## What is being asked
Nothing but the line containing "- Two-input instructions" and the lines after it in the entries below should appear, each repeated exactly.

## Given records

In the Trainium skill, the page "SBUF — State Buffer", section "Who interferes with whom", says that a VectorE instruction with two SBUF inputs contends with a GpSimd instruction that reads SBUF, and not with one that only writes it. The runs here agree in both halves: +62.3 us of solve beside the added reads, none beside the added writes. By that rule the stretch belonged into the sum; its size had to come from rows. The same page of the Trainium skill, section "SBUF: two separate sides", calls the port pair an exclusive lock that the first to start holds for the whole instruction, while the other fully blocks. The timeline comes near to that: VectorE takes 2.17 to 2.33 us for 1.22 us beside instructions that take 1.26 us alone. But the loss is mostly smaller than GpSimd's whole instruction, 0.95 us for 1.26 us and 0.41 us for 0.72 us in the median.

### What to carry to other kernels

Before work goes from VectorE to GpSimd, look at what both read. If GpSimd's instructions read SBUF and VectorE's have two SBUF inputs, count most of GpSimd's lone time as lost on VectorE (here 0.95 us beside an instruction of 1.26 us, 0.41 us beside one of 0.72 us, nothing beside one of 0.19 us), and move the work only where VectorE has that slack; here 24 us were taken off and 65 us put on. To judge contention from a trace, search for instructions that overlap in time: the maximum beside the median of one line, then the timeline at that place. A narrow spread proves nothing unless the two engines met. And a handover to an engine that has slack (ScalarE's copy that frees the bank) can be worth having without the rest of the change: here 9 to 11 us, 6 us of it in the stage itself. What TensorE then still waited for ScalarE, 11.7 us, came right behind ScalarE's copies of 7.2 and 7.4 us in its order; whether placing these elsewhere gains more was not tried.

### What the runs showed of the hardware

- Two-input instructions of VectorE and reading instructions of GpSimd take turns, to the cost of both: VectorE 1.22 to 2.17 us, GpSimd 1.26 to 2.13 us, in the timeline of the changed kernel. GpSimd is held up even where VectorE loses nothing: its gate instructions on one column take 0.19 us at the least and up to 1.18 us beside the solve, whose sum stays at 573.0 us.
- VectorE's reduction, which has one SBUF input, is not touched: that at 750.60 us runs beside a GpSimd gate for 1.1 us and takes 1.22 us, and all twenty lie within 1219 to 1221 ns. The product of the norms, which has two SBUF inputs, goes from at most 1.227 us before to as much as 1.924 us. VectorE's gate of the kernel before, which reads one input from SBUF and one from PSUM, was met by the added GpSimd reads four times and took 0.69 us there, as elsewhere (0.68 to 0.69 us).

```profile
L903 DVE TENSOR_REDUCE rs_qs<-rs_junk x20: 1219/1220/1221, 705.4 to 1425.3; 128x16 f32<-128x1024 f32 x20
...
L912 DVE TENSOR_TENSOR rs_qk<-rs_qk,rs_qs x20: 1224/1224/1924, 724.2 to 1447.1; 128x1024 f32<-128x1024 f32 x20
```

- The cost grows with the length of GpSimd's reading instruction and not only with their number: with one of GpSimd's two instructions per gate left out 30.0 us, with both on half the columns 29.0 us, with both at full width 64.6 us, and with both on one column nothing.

## Written response
- Two-input instructions of VectorE and reading instructions of GpSimd take turns, to the cost of both: VectorE 1.22 to 2.17 us, GpSimd 1.26 to 2.13 us, in the timeline of the changed kernel. GpSimd is held up even where VectorE loses nothing: its gate instructions on one column take 0.19 us at the least and up to 1.18 us beside the solve, whose sum stays at 573.0 us.
- VectorE's reduction, which has one SBUF input, is not touched: that at 750.60 us runs beside a GpSimd gate for 1.1 us and takes 1.22 us, and all twenty lie within 1219 to 1221 ns. The product of the norms, which has two SBUF inputs, goes from at most 1.227 us before to as much as 1.924 us. VectorE's gate of the kernel before, which reads one input from SBUF and one from PSUM, was met by the added GpSimd reads four times and took 0.69 us there, as elsewhere (0.68 to 0.69 us).

```profile
L903 DVE TENSOR_REDUCE rs_qs<-rs_junk x20: 1219/1220/1221, 705.4 to 1425.3; 128x16 f32<-128x1024 f32 x20
...
L912 DVE TENSOR_TENSOR rs_qk<-rs_qk,rs_qs x20: 1224/1224/1924, 724.2 to 1447.1; 128x1024 f32<-128x1024 f32 x20
```

- The cost grows with the length of GpSimd's reading instruction and not only with their number: with one of GpSimd's two instructions per gate left out 30.0 us, with both on half the columns 29.0 us, with both at full width 64.6 us, and with both on one column nothing.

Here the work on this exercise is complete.